Look through the material below. Return exactly the lines from the one with "The easiest thing" through the one with "can be False.", both included.

★ ★ ★ ★ ★ ★ ★

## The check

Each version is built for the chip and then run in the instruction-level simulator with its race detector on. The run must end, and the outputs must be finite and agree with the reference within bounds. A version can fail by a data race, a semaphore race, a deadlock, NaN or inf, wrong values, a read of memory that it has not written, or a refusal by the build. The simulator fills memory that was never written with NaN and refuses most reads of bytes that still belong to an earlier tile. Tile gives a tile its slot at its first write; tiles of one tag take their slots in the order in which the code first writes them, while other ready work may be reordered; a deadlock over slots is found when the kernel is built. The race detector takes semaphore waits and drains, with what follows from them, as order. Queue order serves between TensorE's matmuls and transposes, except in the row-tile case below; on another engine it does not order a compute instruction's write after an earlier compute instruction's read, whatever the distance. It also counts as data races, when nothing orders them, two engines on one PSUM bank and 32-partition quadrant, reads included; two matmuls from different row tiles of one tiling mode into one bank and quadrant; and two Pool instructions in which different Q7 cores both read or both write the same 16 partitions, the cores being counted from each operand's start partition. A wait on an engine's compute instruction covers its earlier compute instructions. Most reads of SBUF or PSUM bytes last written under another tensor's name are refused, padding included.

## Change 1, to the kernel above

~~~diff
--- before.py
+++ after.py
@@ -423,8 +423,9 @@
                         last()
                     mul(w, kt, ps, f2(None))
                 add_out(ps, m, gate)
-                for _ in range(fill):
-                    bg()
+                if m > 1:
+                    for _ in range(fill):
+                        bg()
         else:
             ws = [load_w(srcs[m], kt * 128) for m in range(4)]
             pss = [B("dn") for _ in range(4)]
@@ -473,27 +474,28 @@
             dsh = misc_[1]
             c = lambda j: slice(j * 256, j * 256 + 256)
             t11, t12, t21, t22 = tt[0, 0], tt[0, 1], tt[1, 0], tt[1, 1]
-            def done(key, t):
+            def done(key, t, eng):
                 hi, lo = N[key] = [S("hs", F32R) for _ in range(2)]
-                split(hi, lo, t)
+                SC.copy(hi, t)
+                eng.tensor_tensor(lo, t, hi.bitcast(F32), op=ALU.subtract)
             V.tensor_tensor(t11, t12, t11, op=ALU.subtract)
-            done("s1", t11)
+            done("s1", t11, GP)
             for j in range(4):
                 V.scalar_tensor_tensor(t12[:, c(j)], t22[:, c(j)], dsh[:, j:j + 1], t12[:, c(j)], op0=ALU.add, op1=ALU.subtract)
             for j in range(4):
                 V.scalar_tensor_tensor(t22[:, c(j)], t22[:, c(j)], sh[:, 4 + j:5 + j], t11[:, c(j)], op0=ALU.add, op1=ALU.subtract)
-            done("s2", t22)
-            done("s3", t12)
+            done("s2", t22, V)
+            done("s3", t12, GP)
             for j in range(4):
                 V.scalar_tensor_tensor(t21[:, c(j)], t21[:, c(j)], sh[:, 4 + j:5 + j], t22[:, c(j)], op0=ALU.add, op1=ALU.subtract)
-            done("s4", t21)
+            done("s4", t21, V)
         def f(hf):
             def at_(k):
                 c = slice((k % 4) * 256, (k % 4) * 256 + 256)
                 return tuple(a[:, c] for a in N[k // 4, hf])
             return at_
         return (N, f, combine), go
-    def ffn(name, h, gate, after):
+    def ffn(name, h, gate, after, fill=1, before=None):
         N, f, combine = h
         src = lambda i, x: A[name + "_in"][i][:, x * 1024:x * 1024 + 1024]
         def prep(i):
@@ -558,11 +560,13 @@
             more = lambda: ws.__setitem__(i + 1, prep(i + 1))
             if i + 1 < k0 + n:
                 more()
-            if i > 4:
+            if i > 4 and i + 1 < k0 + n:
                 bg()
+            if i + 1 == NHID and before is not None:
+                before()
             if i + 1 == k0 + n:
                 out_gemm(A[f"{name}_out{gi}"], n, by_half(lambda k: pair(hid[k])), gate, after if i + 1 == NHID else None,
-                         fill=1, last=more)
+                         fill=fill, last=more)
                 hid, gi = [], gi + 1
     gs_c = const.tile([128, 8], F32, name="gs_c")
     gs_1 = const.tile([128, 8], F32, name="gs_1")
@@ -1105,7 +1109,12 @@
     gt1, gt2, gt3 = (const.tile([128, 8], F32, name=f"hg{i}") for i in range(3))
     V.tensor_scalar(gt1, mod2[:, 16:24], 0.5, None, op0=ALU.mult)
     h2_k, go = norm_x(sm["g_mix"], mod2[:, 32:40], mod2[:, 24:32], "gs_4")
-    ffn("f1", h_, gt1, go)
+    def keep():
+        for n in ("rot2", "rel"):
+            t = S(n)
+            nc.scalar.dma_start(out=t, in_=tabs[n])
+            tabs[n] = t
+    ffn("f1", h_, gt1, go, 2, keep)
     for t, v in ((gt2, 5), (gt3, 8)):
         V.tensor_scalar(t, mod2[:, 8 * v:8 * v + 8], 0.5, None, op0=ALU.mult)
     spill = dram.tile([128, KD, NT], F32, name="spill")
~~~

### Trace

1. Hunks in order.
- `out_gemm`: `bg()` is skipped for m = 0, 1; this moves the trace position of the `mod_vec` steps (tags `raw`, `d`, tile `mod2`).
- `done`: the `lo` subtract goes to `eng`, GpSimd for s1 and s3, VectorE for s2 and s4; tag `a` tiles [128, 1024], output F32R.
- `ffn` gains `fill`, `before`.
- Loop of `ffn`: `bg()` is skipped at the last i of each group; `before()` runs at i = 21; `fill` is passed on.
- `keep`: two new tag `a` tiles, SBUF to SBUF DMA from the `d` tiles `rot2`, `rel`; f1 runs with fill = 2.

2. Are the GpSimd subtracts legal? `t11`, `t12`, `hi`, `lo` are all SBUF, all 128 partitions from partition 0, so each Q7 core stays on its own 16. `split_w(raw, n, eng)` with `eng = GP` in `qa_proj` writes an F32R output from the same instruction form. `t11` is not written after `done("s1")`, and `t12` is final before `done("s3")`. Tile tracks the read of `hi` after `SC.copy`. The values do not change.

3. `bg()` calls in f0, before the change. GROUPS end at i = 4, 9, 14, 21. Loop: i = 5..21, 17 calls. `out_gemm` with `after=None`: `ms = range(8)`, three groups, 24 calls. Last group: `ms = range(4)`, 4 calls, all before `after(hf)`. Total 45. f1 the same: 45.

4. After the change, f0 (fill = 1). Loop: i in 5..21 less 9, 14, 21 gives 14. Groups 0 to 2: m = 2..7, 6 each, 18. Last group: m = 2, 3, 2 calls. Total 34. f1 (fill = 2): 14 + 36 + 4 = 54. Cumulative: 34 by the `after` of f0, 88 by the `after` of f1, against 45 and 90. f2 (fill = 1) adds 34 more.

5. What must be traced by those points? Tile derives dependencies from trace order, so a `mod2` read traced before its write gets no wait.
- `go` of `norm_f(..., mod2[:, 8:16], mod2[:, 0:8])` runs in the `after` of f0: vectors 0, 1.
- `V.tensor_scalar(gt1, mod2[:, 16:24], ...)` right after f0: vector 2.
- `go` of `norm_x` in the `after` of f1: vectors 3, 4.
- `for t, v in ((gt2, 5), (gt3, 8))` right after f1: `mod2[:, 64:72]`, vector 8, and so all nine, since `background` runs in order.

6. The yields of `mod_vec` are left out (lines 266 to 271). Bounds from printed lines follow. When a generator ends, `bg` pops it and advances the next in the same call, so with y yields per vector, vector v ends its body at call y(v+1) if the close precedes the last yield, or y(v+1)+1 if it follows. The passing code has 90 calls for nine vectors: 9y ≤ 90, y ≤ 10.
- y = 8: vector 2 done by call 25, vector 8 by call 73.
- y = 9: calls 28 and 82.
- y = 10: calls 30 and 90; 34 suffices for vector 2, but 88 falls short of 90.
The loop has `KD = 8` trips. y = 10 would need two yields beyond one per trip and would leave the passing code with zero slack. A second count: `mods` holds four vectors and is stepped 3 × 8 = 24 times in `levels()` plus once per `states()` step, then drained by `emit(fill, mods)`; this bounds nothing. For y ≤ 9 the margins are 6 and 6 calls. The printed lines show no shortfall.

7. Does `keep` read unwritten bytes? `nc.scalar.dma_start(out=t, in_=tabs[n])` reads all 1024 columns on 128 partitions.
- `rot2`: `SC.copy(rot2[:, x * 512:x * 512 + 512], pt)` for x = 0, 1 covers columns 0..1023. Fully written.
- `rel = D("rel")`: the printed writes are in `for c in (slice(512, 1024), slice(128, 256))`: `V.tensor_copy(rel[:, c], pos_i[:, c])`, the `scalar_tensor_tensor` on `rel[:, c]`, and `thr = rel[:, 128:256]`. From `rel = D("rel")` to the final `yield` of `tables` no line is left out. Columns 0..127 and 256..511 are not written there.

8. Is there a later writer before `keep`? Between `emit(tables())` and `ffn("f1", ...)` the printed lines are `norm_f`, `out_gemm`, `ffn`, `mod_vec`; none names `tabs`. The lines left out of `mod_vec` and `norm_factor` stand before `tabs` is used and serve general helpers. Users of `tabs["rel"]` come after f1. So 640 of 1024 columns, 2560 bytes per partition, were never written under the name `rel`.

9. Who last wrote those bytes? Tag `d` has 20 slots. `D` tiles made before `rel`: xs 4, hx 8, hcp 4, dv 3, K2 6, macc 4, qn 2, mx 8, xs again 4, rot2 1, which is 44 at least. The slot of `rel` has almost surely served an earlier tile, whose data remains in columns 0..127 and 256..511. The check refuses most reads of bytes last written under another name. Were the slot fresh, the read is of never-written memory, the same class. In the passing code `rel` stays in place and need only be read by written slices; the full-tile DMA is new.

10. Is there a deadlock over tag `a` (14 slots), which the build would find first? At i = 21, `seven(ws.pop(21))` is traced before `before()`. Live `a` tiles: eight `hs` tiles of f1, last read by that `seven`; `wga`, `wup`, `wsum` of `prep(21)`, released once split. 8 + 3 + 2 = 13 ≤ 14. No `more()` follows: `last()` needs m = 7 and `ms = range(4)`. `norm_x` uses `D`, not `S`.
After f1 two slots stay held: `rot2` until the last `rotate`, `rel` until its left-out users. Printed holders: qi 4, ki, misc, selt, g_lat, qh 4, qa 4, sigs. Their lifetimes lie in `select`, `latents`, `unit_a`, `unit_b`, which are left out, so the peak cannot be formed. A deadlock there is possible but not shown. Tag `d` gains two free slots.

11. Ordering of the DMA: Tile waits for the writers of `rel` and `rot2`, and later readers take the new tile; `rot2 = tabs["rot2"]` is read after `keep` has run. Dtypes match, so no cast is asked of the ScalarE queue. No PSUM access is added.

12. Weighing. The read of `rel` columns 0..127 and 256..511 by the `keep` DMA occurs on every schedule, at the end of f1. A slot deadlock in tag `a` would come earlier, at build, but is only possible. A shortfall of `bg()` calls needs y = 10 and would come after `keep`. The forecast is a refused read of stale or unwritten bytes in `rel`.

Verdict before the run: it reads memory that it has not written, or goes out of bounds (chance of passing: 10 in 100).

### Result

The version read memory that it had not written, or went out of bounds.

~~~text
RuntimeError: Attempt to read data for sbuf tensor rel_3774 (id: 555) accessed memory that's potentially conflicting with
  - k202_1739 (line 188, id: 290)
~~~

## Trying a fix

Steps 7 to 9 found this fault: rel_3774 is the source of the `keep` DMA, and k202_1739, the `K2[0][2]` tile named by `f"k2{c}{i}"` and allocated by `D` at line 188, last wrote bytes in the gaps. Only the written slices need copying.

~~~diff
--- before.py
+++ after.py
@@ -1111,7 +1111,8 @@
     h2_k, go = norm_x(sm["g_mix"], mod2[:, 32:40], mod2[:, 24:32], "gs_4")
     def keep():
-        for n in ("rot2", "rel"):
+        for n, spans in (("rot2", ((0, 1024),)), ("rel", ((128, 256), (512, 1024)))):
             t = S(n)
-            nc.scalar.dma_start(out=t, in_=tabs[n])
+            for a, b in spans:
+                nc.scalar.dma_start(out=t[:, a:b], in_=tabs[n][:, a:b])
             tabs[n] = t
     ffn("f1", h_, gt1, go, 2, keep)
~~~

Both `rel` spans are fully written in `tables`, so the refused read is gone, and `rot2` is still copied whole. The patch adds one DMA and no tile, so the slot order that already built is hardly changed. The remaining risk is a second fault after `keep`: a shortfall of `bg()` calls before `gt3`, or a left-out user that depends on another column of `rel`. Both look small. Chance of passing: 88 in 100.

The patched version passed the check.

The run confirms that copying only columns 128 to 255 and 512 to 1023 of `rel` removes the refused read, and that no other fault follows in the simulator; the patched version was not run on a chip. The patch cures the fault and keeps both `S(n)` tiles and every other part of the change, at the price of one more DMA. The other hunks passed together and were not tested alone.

★ ★ ★ ★ ★ ★ ★

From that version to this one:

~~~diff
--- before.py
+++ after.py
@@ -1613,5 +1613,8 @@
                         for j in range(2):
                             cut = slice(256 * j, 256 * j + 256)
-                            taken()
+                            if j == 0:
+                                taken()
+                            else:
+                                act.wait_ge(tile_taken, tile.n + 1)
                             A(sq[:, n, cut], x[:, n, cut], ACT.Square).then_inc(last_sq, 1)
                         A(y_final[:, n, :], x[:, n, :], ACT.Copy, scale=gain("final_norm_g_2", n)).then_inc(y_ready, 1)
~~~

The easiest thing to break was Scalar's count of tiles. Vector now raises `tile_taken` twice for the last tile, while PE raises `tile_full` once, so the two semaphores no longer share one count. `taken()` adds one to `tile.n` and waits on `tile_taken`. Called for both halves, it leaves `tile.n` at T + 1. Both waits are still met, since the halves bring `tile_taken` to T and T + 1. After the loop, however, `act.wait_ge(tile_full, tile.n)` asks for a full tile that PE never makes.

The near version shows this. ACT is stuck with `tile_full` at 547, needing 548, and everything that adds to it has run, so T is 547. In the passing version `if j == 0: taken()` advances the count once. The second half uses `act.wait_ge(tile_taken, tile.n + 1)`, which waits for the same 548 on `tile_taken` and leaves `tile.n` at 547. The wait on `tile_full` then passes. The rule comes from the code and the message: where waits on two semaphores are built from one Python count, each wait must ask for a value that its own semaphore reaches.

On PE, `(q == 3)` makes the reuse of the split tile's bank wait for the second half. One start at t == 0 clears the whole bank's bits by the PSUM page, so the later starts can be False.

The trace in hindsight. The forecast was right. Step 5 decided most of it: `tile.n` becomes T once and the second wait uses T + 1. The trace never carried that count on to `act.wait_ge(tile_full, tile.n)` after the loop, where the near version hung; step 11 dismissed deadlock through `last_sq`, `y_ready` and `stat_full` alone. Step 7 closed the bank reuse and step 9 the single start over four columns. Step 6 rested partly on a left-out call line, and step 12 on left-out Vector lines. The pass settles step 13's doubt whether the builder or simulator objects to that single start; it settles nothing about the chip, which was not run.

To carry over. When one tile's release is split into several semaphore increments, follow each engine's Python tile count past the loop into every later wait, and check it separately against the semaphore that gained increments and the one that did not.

★ ★ ★ ★ ★ ★ ★

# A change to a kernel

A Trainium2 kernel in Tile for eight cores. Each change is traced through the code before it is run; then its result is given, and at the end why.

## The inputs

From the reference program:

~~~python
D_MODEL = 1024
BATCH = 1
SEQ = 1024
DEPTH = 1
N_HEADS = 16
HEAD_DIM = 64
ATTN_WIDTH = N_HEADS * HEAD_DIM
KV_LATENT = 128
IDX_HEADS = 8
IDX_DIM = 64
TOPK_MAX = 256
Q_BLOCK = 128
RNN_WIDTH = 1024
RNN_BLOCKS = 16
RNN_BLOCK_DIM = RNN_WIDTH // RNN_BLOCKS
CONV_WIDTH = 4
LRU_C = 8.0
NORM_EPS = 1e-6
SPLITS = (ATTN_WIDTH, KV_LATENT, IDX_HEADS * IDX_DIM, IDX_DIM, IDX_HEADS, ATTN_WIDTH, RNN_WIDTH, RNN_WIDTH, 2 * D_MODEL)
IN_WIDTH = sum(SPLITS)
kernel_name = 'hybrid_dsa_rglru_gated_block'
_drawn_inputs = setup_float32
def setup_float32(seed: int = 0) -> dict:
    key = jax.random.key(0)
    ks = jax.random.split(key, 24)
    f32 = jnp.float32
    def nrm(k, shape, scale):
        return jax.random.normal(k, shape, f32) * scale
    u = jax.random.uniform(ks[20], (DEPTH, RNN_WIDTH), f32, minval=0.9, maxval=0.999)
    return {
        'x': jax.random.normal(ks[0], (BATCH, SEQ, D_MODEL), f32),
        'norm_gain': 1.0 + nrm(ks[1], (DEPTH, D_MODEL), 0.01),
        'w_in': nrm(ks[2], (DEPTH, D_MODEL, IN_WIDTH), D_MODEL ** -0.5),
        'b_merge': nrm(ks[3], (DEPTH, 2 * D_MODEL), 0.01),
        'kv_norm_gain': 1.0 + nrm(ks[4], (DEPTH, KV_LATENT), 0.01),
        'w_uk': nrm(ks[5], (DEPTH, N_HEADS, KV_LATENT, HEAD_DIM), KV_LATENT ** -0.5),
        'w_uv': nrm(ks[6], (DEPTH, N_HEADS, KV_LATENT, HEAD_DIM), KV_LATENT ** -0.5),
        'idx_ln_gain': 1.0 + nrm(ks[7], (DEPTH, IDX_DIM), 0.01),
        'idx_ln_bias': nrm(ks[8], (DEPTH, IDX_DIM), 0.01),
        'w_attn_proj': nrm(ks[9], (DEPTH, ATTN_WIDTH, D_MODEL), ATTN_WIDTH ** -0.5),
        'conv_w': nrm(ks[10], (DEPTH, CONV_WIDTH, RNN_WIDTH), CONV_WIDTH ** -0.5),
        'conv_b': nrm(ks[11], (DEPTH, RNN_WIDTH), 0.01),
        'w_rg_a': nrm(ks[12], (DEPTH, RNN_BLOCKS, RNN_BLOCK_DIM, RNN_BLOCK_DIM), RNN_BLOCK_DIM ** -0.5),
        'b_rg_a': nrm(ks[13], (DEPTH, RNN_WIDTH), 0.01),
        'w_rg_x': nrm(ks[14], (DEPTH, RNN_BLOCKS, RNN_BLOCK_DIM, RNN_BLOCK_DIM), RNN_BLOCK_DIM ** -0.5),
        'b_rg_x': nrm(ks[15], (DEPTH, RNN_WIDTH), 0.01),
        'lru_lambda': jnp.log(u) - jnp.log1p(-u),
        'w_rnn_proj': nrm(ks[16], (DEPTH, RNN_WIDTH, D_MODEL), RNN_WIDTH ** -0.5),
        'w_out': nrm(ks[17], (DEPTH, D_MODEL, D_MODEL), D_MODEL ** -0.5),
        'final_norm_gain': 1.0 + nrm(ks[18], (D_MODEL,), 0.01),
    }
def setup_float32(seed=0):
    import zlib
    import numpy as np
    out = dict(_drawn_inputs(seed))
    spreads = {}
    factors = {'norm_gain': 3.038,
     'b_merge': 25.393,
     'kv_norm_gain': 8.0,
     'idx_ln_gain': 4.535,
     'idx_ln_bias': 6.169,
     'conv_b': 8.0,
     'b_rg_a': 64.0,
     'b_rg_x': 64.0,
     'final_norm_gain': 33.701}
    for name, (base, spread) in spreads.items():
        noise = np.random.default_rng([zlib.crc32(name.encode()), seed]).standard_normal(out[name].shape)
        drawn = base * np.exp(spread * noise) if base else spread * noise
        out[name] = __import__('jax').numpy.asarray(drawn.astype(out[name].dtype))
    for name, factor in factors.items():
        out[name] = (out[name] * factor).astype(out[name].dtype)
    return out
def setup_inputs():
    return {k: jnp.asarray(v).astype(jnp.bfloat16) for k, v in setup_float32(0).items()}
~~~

★ ★ ★ ★ ★ ★ ★

▶ [Task output]
The easiest thing to break was Scalar's count of tiles. Vector now raises `tile_taken` twice for the last tile, while PE raises `tile_full` once, so the two semaphores no longer share one count. `taken()` adds one to `tile.n` and waits on `tile_taken`. Called for both halves, it leaves `tile.n` at T + 1. Both waits are still met, since the halves bring `tile_taken` to T and T + 1. After the loop, however, `act.wait_ge(tile_full, tile.n)` asks for a full tile that PE never makes.

The near version shows this. ACT is stuck with `tile_full` at 547, needing 548, and everything that adds to it has run, so T is 547. In the passing version `if j == 0: taken()` advances the count once. The second half uses `act.wait_ge(tile_taken, tile.n + 1)`, which waits for the same 548 on `tile_taken` and leaves `tile.n` at 547. The wait on `tile_full` then passes. The rule comes from the code and the message: where waits on two semaphores are built from one Python count, each wait must ask for a value that its own semaphore reaches.

On PE, `(q == 3)` makes the reuse of the split tile's bank wait for the second half. One start at t == 0 clears the whole bank's bits by the PSUM page, so the later starts can be False.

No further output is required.